• **Exercise**
Nothing but the lines from the one containing "- PE n=3: sum" through the one containing "- PE n=4: sum", both included, should be given again, each exactly as written below.

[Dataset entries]
* * *
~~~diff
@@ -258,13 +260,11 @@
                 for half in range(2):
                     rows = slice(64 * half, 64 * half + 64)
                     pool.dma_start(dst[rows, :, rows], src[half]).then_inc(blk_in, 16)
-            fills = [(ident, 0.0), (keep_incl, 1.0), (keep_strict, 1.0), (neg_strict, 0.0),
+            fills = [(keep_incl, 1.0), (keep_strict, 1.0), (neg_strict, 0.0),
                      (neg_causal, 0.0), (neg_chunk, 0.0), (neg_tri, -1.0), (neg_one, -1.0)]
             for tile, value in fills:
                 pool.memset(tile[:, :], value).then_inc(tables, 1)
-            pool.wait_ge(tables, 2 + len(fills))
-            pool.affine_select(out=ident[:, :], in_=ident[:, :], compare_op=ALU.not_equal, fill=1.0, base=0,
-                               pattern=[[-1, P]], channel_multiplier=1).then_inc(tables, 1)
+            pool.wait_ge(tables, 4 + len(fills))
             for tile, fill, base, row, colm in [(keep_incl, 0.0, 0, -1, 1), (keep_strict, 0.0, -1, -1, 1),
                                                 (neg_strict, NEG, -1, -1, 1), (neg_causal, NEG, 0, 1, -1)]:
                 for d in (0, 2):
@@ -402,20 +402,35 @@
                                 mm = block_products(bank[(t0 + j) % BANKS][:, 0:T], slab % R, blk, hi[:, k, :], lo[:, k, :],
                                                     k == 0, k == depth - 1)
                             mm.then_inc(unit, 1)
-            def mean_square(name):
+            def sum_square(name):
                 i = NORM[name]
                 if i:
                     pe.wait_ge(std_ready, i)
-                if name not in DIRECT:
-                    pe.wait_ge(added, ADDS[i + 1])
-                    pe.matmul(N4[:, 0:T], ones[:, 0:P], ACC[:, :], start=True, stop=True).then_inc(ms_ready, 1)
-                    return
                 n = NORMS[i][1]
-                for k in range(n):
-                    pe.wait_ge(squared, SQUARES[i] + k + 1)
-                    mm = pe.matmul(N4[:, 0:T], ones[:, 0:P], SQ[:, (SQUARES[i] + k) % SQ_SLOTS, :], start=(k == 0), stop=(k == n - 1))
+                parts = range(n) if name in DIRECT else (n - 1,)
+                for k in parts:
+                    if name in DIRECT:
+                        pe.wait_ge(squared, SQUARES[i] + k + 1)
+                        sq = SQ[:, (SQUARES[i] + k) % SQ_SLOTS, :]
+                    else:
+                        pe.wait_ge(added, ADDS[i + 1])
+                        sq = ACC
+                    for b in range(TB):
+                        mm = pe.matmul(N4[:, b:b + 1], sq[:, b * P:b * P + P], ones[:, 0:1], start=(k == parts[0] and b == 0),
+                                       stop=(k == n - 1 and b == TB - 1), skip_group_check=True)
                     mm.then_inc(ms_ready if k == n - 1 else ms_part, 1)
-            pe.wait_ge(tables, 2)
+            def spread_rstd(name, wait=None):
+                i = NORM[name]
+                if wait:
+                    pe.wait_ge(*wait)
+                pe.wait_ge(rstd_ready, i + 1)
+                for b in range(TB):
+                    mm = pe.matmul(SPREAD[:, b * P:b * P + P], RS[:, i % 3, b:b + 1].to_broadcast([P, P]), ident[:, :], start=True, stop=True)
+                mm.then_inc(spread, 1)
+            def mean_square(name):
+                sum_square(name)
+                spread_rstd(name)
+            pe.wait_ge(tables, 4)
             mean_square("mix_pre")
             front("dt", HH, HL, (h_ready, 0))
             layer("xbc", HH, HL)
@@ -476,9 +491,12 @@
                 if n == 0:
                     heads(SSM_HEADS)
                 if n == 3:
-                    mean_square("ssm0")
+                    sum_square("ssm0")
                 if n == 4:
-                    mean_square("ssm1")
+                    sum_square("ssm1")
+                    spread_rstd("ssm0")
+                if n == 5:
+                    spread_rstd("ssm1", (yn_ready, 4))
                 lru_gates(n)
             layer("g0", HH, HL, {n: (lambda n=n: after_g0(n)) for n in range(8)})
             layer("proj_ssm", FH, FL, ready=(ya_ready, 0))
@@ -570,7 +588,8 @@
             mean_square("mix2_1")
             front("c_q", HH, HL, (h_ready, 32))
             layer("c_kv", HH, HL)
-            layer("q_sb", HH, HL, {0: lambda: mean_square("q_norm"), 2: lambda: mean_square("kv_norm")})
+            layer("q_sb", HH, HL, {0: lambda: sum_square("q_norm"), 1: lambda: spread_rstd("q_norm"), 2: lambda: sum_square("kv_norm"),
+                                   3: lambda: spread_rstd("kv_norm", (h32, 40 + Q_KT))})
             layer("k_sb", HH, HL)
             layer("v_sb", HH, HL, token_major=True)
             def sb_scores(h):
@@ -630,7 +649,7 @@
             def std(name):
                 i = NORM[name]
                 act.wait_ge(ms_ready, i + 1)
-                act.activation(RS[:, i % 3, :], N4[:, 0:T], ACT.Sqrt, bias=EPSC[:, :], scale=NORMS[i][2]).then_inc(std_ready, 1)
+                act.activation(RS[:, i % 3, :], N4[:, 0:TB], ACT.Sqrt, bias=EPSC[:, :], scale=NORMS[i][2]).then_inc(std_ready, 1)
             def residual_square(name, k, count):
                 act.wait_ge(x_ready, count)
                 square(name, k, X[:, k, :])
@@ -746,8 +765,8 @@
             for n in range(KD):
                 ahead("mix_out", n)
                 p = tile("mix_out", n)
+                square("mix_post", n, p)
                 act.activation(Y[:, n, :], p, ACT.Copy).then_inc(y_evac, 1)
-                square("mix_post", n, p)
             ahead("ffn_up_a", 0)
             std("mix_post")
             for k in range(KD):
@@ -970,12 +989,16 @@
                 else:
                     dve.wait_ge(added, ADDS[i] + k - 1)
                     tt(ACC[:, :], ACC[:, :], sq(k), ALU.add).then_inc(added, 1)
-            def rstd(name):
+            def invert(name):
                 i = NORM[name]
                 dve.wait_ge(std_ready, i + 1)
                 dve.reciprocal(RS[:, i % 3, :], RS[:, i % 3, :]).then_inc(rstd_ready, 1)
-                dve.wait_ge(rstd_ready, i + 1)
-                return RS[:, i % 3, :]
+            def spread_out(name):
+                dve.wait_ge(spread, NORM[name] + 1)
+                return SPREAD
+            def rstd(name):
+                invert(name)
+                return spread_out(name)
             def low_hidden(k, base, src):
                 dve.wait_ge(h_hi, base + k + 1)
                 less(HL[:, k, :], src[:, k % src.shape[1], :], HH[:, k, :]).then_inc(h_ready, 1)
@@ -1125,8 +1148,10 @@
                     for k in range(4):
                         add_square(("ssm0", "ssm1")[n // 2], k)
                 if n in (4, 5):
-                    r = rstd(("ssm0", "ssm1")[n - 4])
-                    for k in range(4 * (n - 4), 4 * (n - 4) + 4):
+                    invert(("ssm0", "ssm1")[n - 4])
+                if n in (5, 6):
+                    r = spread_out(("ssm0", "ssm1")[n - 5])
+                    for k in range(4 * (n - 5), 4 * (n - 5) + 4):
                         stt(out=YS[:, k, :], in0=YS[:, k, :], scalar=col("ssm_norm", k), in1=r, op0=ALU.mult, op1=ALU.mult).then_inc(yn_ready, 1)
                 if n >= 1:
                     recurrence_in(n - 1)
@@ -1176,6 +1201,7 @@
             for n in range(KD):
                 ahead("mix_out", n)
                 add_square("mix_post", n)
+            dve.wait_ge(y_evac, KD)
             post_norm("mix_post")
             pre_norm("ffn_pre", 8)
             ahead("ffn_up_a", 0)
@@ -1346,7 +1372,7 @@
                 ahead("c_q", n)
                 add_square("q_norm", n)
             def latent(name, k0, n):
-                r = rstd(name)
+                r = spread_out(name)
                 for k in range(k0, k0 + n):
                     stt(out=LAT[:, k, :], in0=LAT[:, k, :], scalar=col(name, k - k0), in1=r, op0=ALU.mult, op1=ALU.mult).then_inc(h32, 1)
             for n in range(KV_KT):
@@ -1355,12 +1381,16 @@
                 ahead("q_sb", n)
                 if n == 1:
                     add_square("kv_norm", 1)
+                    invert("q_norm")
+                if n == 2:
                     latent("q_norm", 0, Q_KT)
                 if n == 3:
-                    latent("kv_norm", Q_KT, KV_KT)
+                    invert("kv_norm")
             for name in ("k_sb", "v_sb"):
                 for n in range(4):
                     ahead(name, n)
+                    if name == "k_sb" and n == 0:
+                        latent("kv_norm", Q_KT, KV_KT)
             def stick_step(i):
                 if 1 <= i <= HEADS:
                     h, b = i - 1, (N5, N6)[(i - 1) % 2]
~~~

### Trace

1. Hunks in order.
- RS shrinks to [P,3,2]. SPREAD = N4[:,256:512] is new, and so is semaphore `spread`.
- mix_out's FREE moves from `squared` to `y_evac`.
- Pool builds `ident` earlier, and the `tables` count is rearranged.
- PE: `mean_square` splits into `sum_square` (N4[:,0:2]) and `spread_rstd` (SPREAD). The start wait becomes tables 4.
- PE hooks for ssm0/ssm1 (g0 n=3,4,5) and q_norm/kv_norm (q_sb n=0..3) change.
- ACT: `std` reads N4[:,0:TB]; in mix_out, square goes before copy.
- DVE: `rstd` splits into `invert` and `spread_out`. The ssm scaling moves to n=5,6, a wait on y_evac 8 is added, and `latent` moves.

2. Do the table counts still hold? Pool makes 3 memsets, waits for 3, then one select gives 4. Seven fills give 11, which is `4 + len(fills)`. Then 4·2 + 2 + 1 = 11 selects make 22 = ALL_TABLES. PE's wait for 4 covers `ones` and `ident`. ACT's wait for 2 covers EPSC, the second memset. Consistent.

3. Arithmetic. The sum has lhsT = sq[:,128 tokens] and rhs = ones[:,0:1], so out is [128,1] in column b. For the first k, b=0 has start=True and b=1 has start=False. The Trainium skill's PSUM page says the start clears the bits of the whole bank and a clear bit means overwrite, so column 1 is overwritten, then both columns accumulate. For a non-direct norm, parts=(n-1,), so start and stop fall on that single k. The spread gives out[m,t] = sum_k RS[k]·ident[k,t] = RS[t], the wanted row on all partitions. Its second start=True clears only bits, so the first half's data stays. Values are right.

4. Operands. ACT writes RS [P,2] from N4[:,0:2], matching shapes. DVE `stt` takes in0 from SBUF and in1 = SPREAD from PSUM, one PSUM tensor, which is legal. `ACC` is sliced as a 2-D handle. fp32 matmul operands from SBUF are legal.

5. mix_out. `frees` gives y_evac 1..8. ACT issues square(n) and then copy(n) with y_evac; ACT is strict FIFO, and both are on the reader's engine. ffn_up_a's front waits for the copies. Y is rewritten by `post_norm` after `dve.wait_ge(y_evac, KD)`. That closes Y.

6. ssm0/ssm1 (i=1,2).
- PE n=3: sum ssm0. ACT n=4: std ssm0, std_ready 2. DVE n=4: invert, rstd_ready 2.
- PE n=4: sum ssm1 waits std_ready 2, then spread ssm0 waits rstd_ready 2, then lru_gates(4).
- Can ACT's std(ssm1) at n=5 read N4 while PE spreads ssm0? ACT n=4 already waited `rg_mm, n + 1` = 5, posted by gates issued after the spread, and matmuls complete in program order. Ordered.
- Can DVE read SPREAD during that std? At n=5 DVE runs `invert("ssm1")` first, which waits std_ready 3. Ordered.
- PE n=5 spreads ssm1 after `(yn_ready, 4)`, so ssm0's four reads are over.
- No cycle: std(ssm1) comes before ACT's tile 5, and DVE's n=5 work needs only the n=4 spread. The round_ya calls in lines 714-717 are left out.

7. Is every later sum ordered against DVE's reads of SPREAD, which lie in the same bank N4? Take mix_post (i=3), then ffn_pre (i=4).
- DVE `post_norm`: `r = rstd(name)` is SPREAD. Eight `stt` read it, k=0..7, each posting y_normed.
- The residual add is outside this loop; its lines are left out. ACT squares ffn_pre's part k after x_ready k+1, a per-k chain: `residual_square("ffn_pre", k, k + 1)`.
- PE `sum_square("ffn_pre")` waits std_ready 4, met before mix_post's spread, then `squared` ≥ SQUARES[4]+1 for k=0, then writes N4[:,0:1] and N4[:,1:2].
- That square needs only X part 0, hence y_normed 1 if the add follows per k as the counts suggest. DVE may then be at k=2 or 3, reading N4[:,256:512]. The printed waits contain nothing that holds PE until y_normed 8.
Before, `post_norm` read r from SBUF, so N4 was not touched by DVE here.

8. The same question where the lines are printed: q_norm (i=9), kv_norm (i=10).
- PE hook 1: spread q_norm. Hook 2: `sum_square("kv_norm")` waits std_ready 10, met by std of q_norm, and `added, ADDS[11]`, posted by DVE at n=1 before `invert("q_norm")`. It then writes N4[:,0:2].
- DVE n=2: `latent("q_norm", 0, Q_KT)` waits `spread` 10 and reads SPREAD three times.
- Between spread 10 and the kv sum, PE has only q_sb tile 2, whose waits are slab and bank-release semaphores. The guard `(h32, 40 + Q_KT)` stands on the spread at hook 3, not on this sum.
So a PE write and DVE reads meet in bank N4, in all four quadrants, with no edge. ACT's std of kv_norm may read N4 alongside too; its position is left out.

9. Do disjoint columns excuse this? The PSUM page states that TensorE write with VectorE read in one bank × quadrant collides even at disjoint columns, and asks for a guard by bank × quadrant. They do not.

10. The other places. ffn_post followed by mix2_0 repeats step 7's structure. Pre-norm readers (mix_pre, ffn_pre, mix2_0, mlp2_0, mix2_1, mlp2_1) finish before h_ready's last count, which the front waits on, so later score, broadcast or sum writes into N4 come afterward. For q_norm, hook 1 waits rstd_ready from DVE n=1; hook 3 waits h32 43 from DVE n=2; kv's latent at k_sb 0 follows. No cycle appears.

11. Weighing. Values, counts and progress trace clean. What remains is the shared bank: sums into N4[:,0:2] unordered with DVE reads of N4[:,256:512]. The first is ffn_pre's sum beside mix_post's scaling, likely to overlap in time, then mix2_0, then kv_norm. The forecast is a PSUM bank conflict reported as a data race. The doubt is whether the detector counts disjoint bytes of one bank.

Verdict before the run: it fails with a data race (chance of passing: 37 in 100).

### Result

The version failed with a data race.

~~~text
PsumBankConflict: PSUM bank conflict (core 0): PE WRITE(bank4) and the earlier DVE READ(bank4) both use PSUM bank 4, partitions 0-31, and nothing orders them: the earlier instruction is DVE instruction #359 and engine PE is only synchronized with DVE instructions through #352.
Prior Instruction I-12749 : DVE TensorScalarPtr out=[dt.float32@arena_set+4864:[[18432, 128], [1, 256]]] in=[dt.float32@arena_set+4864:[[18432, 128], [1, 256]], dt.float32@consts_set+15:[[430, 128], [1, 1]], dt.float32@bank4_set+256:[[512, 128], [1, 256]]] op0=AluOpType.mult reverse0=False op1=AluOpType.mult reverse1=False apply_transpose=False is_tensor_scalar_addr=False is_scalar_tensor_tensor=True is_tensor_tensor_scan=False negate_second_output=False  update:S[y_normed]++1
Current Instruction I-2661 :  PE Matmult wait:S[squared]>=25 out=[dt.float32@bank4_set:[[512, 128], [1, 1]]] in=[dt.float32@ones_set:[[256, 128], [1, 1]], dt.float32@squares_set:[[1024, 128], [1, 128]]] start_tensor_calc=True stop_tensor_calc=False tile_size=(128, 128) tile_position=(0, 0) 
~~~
* * *
• **Exercise result**
- PE n=3: sum ssm0. ACT n=4: std ssm0, std_ready 2. DVE n=4: invert, rstd_ready 2.
- PE n=4: sum ssm1 waits std_ready 2, then spread ssm0 waits rstd_ready 2, then lru_gates(4).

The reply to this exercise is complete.